**Exercise objective**
For the entries below, report every line that includes the word "forecast".

☆ ☆ ☆

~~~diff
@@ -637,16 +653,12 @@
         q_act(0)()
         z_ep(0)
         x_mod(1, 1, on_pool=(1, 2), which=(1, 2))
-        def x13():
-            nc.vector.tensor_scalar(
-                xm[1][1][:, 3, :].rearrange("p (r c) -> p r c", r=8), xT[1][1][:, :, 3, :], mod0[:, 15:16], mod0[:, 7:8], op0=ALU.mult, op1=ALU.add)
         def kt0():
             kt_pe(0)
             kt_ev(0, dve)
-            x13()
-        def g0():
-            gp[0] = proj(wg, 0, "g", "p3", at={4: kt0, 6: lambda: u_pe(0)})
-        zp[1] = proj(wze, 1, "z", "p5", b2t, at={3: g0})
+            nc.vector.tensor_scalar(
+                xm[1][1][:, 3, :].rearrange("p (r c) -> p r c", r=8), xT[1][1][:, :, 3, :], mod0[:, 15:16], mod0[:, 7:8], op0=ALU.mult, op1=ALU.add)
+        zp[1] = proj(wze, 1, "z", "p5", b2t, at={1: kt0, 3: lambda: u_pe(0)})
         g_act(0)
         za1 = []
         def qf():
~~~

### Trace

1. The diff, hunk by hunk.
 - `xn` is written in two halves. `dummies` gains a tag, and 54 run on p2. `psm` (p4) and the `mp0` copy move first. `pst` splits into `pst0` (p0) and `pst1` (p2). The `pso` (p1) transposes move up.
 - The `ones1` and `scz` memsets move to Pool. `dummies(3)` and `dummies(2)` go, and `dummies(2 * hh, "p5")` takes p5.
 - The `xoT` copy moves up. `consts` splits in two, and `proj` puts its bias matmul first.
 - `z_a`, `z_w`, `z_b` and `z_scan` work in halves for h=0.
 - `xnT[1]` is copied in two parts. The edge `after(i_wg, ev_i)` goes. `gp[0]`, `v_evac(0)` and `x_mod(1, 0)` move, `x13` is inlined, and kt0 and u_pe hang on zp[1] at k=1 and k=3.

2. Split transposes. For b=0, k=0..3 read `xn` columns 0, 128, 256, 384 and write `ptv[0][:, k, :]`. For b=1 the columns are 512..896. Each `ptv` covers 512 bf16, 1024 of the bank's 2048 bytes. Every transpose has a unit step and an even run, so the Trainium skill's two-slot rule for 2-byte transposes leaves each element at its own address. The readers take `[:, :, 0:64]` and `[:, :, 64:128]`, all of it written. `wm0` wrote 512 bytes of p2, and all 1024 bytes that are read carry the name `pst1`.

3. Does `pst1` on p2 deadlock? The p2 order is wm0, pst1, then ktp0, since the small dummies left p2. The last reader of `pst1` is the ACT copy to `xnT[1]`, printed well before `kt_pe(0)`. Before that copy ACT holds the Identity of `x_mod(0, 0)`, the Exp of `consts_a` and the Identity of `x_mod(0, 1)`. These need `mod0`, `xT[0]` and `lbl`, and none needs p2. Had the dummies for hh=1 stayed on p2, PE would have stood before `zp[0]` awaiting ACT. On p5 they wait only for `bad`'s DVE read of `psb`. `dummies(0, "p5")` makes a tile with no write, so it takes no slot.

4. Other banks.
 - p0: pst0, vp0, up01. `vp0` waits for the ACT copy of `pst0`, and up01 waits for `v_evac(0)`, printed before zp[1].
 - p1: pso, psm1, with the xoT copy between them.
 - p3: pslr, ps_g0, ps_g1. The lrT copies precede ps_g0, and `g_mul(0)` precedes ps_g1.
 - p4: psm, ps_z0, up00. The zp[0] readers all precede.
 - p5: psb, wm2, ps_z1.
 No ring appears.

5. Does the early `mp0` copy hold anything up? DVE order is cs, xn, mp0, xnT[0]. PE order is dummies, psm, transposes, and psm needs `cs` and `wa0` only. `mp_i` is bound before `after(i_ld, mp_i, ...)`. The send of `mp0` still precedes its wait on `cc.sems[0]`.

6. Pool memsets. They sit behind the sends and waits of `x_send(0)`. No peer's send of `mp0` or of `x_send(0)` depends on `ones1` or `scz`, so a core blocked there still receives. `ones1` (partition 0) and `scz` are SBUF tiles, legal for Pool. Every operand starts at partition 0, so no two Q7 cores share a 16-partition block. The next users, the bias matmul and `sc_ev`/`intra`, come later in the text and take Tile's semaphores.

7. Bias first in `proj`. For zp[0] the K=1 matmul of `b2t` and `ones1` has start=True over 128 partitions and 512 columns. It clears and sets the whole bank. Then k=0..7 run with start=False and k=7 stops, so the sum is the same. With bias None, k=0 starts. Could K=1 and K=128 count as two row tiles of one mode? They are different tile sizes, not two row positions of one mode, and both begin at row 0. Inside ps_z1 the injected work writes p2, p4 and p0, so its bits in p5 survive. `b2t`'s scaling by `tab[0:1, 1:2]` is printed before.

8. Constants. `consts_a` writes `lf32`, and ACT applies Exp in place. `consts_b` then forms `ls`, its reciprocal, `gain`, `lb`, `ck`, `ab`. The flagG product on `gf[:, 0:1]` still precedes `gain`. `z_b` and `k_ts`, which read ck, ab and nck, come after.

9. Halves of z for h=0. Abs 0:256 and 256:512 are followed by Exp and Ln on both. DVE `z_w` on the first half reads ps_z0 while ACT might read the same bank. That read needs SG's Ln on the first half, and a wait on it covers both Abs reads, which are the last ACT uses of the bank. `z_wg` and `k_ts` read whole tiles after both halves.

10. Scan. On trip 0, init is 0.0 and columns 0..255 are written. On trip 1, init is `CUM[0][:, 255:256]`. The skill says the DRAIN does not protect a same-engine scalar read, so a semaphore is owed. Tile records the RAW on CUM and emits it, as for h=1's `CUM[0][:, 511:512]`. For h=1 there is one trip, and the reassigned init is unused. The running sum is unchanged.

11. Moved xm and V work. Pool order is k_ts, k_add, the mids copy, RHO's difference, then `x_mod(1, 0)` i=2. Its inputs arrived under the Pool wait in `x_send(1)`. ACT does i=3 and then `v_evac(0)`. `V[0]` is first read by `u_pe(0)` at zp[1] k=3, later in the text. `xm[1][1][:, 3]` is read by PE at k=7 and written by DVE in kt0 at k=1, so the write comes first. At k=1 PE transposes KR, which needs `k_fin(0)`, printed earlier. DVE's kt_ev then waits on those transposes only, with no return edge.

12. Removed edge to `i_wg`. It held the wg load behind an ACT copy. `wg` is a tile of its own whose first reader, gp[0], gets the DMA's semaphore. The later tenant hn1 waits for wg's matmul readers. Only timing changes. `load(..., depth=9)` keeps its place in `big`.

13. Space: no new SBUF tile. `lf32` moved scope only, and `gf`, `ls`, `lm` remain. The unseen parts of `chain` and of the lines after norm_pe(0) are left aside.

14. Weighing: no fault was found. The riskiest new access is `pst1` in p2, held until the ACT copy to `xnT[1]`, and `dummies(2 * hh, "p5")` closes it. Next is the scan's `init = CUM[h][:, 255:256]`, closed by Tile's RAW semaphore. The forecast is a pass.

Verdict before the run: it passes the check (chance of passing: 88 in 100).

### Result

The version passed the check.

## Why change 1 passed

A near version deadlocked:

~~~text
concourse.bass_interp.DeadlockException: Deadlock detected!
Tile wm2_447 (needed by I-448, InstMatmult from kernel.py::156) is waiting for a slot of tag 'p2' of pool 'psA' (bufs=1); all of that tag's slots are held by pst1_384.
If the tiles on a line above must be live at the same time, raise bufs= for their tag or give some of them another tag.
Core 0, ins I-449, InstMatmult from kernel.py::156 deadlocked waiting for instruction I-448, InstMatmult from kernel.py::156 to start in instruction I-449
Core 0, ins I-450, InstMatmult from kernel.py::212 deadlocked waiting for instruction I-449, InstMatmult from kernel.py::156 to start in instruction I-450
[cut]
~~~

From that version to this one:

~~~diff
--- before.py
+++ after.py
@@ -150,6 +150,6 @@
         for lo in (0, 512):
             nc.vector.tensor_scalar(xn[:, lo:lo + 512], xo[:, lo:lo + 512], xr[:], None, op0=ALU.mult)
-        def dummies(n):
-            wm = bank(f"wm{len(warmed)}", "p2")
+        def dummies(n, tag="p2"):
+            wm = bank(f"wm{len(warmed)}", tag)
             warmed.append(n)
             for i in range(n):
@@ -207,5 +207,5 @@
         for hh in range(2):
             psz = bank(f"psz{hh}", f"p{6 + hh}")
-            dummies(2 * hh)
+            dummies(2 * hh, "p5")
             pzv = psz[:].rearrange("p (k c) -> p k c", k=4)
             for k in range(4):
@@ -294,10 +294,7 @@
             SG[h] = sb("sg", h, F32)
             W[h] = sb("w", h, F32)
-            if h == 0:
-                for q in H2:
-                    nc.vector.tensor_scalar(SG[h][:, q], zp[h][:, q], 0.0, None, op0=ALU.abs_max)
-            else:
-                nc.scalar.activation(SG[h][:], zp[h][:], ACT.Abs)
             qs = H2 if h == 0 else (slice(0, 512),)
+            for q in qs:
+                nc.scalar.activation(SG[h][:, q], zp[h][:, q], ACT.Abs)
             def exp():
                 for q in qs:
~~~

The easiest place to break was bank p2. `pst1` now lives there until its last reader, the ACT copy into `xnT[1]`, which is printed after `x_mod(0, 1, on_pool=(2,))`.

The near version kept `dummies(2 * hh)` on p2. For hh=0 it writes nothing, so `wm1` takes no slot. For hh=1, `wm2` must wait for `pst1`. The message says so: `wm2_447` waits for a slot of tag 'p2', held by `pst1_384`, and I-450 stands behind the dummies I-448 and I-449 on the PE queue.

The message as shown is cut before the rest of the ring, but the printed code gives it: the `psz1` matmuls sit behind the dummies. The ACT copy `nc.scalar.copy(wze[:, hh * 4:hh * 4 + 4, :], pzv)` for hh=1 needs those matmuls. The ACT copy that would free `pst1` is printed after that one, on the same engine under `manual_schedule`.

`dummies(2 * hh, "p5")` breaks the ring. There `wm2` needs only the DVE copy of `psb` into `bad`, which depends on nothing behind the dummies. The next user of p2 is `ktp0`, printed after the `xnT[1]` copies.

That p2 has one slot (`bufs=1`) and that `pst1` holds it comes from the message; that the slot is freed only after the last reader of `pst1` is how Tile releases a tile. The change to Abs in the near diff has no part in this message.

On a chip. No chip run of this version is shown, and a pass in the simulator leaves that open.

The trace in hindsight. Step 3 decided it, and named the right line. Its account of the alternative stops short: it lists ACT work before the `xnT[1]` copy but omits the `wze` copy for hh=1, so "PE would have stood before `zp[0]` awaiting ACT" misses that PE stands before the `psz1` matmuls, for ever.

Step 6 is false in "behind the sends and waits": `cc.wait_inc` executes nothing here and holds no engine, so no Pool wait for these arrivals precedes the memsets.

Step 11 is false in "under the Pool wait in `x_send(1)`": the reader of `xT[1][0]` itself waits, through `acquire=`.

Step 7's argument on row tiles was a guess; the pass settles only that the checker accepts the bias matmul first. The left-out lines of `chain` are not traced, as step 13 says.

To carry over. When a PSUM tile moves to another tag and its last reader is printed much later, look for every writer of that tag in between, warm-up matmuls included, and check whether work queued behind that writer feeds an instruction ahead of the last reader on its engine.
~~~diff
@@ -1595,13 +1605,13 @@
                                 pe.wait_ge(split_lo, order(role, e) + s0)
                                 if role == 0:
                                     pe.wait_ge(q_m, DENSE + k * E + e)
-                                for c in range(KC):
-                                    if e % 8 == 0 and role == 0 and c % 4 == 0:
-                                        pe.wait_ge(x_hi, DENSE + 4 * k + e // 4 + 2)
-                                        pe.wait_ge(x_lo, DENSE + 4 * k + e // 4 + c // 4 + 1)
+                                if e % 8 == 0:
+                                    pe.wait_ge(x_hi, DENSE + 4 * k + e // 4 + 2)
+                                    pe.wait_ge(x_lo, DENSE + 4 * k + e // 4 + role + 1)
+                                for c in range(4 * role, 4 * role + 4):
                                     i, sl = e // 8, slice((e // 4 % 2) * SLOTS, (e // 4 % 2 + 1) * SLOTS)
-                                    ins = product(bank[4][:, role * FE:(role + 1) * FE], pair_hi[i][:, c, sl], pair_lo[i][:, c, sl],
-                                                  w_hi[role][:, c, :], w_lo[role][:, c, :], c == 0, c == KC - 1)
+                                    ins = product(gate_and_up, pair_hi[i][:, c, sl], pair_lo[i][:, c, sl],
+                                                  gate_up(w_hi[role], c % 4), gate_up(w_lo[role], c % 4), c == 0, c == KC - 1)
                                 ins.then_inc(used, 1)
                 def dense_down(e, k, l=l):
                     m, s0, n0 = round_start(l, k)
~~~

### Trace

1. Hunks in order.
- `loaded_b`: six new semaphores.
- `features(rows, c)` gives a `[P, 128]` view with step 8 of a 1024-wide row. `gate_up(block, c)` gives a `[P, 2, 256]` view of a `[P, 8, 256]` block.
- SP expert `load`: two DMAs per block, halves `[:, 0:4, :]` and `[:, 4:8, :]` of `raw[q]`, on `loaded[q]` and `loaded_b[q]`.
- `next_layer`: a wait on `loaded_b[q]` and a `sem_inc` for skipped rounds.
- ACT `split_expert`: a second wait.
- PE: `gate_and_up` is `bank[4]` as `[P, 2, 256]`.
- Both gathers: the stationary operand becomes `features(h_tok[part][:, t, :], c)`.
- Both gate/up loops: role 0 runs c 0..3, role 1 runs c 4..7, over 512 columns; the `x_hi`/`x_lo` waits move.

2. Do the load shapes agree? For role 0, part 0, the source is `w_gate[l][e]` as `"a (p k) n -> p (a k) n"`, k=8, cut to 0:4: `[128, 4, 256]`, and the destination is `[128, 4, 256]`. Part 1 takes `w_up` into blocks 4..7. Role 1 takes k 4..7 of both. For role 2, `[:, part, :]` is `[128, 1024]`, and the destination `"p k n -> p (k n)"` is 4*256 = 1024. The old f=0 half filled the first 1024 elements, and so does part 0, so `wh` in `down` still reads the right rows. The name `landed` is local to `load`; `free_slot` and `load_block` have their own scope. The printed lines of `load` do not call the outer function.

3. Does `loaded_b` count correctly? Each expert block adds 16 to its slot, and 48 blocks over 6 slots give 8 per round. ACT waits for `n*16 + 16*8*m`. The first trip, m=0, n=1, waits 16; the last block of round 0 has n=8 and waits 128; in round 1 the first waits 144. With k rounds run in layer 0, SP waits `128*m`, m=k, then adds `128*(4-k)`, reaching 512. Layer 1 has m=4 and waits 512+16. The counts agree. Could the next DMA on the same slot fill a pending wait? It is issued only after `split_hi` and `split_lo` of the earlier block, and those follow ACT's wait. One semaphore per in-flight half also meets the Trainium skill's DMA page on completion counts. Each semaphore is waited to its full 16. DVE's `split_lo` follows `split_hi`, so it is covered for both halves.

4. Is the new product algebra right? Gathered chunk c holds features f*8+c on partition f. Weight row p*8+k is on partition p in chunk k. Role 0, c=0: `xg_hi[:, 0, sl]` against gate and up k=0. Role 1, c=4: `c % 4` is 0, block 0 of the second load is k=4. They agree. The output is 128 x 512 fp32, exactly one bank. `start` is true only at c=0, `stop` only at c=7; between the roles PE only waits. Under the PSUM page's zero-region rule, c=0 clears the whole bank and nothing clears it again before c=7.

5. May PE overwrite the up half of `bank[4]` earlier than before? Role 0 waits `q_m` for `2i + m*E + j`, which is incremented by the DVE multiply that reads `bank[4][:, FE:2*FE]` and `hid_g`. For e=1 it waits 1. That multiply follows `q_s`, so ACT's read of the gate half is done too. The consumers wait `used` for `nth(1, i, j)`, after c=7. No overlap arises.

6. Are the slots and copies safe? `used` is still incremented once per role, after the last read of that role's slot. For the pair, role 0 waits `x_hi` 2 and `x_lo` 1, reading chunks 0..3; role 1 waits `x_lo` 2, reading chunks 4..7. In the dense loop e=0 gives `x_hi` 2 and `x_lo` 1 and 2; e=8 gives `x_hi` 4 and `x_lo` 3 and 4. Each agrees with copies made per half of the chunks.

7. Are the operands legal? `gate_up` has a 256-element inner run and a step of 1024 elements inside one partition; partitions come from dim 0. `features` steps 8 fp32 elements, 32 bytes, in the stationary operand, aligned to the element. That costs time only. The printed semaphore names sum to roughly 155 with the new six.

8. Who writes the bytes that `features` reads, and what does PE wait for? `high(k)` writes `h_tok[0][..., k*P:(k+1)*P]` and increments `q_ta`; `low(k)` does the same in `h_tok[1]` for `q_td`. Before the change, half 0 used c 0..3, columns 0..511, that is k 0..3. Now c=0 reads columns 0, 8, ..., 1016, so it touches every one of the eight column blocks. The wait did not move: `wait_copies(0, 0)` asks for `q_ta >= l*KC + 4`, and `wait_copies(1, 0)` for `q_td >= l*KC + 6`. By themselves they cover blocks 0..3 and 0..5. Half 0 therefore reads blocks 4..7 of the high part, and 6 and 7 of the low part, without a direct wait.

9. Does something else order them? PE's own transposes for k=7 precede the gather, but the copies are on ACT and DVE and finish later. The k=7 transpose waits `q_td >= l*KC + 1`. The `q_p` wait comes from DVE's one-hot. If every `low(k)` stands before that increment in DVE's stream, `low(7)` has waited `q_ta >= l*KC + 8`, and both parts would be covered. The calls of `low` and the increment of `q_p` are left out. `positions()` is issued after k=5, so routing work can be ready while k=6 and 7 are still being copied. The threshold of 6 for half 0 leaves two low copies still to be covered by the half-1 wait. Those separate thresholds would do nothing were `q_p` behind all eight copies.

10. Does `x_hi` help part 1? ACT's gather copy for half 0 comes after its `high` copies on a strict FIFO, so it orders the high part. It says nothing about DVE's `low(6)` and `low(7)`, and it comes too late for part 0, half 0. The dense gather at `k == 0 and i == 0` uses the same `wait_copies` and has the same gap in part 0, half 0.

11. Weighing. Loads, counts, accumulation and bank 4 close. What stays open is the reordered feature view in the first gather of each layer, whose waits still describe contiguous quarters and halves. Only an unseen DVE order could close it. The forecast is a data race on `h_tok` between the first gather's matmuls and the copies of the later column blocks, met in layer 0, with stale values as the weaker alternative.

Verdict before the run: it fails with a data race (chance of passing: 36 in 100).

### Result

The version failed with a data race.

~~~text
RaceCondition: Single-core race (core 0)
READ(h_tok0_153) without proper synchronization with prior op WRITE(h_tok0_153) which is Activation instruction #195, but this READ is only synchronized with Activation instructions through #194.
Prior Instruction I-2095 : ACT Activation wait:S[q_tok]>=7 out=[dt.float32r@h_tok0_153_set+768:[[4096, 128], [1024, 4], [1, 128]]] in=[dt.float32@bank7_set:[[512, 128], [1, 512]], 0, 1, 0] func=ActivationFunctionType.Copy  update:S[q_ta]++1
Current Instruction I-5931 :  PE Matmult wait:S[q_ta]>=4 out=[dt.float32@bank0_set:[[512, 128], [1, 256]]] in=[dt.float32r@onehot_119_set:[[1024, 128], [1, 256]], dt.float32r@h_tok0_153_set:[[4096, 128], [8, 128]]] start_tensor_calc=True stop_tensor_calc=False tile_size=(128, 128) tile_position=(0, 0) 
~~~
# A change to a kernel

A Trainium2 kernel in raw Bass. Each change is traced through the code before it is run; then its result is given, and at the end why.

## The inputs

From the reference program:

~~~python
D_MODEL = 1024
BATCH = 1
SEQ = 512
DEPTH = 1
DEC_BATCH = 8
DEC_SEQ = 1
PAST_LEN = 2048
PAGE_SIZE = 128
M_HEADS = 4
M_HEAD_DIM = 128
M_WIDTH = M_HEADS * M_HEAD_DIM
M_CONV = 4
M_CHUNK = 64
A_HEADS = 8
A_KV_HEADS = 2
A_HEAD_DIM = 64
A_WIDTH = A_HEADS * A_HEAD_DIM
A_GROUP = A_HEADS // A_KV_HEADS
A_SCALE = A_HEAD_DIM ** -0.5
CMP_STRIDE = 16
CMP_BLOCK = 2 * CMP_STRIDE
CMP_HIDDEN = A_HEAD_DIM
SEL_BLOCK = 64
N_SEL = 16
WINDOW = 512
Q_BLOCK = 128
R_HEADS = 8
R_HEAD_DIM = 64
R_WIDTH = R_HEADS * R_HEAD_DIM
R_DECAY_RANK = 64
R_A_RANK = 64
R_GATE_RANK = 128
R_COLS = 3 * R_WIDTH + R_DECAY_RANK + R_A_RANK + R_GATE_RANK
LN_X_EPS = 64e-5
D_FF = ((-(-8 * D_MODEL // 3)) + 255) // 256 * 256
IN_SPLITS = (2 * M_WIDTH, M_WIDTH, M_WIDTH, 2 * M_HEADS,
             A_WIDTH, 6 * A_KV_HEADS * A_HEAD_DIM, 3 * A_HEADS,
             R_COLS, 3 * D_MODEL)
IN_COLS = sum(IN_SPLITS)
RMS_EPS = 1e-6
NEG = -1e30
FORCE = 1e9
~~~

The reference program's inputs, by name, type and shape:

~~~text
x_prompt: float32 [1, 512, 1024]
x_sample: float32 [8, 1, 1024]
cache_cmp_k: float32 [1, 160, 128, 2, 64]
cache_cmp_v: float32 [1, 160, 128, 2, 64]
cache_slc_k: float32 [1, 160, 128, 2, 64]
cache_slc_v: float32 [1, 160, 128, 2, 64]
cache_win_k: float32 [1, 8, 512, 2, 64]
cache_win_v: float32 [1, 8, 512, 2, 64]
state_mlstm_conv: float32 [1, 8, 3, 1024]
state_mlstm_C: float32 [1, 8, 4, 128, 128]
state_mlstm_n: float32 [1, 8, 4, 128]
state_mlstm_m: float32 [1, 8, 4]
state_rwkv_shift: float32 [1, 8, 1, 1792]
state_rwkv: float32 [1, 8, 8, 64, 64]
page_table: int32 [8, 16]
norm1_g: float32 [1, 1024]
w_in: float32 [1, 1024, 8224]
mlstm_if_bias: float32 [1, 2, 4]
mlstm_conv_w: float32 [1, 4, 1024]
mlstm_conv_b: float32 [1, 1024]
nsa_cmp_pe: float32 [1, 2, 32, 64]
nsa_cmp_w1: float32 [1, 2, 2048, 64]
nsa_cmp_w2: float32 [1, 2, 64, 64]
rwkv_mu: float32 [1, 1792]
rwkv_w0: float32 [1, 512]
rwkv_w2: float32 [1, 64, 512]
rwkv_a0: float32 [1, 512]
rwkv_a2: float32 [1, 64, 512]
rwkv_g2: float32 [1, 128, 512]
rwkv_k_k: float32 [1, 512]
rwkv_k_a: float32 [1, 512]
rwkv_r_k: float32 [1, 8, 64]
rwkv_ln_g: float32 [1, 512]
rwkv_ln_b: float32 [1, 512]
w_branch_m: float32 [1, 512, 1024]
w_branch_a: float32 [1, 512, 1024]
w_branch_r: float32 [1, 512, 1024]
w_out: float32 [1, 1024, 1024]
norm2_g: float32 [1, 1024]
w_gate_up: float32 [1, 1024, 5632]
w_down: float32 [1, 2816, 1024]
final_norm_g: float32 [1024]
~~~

☆ ☆ ☆

**Written answer**
14. Weighing: no fault was found. The riskiest new access is `pst1` in p2, held until the ACT copy to `xnT[1]`, and `dummies(2 * hh, "p5")` closes it. Next is the scan's `init = CUM[h][:, 255:256]`, closed by Tile's RAW semaphore. The forecast is a pass.
11. Weighing. Loads, counts, accumulation and bank 4 close. What stays open is the reordered feature view in the first gather of each layer, whose waits still describe contiguous quarters and halves. Only an unseen DVE order could close it. The forecast is a data race on `h_tok` between the first gather's matmuls and the copies of the later column blocks, met in layer 0, with stale values as the weaker alternative.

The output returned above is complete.